(Beginning of The records)
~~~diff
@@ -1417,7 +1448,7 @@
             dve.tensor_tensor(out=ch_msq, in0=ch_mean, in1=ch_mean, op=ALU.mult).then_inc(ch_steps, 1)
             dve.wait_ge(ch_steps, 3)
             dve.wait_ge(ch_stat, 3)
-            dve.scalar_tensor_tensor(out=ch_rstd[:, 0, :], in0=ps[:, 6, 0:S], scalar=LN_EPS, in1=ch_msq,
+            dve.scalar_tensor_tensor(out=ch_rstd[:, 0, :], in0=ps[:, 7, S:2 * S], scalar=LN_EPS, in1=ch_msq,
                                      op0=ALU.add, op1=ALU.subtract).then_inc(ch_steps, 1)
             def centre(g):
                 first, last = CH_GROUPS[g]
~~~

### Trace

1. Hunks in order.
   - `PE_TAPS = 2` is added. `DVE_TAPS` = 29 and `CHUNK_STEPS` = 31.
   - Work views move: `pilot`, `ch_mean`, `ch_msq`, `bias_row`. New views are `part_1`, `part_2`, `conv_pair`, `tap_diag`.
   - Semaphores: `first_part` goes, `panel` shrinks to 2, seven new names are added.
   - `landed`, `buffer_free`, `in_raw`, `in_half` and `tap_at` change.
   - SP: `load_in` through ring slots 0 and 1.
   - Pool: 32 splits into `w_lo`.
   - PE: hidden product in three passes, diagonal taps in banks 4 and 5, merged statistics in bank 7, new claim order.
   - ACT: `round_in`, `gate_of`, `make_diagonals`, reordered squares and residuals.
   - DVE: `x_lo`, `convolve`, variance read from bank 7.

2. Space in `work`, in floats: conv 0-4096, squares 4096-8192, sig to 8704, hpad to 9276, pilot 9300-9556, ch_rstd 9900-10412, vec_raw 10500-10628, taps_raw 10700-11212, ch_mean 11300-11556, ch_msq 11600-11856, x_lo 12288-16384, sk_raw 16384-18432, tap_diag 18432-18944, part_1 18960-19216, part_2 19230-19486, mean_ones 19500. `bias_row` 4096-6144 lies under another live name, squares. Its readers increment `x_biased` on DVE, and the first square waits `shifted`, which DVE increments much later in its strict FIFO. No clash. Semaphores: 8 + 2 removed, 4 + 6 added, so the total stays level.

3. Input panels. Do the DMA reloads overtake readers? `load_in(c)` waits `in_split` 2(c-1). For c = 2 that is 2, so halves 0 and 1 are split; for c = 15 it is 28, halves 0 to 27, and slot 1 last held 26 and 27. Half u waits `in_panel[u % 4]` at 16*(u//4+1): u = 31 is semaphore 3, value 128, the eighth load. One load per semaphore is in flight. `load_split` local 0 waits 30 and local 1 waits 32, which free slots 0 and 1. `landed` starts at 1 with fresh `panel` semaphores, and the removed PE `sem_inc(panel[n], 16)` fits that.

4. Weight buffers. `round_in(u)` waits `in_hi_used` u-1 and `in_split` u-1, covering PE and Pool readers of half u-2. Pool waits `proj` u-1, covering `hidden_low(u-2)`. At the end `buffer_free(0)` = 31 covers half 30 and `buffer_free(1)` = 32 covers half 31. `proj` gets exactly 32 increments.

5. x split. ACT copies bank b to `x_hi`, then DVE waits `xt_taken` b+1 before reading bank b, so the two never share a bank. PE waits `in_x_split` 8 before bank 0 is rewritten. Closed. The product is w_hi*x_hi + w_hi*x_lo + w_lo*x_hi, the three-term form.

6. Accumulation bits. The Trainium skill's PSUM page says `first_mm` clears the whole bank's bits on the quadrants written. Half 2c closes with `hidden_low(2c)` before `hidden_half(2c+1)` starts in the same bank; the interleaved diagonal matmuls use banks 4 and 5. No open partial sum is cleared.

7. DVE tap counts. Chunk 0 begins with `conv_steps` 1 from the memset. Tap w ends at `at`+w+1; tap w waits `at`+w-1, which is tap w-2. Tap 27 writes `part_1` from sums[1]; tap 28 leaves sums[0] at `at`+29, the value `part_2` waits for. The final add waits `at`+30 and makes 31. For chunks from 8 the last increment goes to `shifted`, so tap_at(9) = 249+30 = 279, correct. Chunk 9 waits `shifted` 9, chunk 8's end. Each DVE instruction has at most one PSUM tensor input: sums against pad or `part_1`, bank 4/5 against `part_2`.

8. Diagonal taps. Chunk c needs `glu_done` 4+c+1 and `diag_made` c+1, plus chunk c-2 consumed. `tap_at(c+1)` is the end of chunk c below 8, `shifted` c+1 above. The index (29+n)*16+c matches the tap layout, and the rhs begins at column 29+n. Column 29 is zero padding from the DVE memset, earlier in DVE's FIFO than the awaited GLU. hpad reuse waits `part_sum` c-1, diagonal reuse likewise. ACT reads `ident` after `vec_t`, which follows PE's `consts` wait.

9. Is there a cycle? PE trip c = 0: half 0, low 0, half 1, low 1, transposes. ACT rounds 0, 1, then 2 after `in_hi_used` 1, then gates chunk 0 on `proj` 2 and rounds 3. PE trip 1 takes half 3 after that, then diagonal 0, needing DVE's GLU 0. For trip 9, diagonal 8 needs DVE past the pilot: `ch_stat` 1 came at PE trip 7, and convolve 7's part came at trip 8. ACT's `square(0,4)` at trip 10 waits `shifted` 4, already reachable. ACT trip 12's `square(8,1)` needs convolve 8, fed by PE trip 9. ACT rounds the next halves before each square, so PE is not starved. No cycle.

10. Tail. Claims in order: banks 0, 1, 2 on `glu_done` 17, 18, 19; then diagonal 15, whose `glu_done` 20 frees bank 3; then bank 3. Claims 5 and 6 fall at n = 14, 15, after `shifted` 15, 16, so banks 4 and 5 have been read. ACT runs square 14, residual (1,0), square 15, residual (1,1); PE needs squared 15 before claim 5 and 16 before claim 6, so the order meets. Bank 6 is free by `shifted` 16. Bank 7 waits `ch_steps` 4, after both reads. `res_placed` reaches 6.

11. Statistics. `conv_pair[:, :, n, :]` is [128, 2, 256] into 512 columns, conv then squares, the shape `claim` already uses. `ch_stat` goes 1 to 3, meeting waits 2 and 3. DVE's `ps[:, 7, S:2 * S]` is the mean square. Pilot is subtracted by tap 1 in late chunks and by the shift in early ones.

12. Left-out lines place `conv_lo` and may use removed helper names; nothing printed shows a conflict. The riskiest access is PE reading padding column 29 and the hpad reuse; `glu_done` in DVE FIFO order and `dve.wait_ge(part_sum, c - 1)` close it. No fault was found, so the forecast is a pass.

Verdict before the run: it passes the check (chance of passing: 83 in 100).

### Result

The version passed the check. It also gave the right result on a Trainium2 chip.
(End of The records)
(Beginning of The records)
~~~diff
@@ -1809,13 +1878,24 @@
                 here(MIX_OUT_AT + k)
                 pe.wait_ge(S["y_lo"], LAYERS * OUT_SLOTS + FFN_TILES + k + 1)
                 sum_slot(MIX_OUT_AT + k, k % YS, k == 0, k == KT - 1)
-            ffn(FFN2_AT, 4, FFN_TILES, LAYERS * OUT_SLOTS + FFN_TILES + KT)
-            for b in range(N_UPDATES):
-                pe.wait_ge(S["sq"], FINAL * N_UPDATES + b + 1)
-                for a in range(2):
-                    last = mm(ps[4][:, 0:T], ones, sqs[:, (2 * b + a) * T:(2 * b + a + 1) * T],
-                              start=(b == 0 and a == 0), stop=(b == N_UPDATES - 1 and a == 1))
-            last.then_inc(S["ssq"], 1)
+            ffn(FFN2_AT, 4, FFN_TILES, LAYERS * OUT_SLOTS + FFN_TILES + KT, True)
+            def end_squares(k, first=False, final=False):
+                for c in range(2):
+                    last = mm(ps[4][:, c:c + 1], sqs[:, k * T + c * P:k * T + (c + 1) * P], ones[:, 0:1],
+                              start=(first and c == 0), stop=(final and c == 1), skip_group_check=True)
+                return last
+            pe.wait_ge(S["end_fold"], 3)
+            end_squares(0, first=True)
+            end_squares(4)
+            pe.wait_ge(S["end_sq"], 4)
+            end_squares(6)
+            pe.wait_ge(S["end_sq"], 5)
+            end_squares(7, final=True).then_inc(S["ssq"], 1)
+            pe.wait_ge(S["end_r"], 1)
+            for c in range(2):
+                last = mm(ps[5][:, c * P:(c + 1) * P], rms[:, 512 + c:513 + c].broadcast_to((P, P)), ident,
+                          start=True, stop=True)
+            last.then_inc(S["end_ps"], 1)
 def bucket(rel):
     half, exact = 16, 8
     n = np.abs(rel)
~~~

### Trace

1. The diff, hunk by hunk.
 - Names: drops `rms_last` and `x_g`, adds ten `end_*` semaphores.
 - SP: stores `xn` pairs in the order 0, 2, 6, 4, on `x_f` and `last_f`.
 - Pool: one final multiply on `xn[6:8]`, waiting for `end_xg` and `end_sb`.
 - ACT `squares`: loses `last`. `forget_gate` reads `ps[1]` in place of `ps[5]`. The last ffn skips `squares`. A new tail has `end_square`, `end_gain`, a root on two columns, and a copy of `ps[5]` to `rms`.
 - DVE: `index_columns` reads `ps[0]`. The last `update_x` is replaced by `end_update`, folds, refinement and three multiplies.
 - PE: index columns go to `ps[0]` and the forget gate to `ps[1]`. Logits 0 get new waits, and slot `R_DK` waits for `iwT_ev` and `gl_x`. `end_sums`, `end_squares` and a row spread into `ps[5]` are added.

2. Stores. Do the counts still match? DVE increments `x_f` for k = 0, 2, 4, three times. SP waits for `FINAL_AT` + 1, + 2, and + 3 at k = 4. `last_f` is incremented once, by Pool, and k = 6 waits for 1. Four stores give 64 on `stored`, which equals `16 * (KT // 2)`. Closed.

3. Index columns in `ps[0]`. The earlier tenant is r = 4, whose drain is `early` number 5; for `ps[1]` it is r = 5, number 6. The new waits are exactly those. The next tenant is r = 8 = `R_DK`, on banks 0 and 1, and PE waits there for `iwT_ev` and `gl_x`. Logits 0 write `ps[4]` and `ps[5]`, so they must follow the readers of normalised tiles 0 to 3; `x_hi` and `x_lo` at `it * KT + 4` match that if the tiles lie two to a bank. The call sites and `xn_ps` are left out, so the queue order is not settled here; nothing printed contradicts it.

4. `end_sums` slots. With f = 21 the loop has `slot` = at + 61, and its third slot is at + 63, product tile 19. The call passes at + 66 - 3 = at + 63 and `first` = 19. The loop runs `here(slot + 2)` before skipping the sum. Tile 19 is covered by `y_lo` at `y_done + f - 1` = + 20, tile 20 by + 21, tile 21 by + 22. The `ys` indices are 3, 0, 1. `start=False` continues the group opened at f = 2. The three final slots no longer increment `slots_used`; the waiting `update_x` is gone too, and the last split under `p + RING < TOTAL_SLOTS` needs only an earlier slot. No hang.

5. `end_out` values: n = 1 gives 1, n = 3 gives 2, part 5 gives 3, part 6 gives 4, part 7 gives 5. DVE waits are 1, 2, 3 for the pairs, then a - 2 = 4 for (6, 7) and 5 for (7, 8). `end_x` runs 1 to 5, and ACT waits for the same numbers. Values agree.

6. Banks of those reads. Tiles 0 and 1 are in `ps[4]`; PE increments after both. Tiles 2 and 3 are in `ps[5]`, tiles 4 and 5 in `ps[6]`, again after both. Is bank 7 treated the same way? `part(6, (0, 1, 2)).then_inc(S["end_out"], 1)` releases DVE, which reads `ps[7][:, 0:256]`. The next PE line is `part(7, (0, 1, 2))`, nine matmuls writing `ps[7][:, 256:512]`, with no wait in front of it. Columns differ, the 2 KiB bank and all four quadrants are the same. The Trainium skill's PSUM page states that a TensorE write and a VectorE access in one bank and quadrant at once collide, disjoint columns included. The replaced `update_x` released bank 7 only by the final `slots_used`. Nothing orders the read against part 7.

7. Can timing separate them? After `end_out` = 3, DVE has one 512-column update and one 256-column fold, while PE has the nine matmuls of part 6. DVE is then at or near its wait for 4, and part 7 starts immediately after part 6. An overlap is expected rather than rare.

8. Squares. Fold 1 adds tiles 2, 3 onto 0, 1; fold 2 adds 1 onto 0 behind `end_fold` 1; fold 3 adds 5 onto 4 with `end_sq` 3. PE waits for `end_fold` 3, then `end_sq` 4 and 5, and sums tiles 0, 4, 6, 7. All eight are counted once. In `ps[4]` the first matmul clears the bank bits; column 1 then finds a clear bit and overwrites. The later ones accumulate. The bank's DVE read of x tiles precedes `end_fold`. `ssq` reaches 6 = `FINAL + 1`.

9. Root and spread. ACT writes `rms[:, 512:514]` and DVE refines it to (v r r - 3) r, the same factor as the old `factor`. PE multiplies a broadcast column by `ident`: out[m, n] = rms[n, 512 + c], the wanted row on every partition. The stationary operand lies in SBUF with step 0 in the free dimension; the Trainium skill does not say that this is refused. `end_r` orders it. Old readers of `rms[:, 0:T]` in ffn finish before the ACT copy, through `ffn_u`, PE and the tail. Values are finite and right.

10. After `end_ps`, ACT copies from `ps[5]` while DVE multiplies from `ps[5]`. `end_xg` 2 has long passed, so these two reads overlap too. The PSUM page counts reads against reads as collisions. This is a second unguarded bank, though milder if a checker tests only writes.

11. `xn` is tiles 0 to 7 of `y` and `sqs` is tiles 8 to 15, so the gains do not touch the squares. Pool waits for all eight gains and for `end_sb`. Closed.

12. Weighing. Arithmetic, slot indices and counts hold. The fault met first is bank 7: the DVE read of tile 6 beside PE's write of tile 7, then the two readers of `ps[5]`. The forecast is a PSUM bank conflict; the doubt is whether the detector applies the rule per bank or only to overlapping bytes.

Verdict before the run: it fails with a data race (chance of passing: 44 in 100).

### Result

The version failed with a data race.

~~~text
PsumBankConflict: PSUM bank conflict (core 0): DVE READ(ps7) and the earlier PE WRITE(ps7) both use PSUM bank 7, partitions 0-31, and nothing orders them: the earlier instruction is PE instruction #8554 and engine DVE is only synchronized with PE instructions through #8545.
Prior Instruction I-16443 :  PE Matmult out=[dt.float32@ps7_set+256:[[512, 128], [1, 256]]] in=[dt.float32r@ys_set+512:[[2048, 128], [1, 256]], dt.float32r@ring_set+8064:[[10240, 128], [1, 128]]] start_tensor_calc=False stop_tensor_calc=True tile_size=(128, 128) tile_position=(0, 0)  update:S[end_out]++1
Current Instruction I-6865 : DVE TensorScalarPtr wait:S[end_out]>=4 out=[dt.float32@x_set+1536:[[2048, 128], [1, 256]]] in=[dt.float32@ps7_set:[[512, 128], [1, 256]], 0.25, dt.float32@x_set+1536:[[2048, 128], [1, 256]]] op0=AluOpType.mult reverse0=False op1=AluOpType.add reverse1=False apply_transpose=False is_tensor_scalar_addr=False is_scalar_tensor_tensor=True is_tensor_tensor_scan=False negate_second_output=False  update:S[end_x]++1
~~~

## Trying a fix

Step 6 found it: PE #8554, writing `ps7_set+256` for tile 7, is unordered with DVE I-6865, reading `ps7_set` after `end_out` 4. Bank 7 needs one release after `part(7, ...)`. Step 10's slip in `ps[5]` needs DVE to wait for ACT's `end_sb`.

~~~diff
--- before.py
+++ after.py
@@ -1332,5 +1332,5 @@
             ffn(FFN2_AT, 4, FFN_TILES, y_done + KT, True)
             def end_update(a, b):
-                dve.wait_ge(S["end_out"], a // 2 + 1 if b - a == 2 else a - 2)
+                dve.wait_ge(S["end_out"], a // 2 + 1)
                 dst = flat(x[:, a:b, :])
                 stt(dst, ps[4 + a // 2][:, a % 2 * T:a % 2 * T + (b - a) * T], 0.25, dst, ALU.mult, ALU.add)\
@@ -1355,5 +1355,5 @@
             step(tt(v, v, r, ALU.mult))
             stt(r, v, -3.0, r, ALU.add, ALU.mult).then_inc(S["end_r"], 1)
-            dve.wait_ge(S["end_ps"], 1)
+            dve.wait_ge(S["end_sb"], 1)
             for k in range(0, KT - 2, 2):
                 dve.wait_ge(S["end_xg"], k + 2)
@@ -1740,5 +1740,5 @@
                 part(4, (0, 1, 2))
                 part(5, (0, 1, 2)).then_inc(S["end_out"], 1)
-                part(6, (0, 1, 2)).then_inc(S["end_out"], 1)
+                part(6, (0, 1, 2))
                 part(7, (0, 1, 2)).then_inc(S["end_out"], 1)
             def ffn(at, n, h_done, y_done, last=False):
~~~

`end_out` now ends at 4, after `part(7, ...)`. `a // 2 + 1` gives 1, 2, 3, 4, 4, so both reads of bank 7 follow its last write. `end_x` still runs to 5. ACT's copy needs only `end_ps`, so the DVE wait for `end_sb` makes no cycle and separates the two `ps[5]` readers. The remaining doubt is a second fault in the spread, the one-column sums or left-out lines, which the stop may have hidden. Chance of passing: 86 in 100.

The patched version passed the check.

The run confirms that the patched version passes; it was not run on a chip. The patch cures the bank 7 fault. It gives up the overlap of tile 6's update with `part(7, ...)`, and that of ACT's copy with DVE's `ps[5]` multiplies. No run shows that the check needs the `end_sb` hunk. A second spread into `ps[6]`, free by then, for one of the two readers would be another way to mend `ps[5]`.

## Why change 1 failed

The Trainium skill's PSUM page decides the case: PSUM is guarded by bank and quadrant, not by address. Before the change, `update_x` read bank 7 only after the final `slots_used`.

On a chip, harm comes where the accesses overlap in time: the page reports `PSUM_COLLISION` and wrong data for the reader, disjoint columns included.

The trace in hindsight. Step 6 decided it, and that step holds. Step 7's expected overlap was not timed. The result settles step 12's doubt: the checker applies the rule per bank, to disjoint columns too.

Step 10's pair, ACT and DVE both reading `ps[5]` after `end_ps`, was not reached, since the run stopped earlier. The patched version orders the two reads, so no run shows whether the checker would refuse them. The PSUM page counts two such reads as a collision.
(End of The records)
Task description
Among the entries above, how many lines include the word "padding"? Reply with the number only.

Solution for this task
2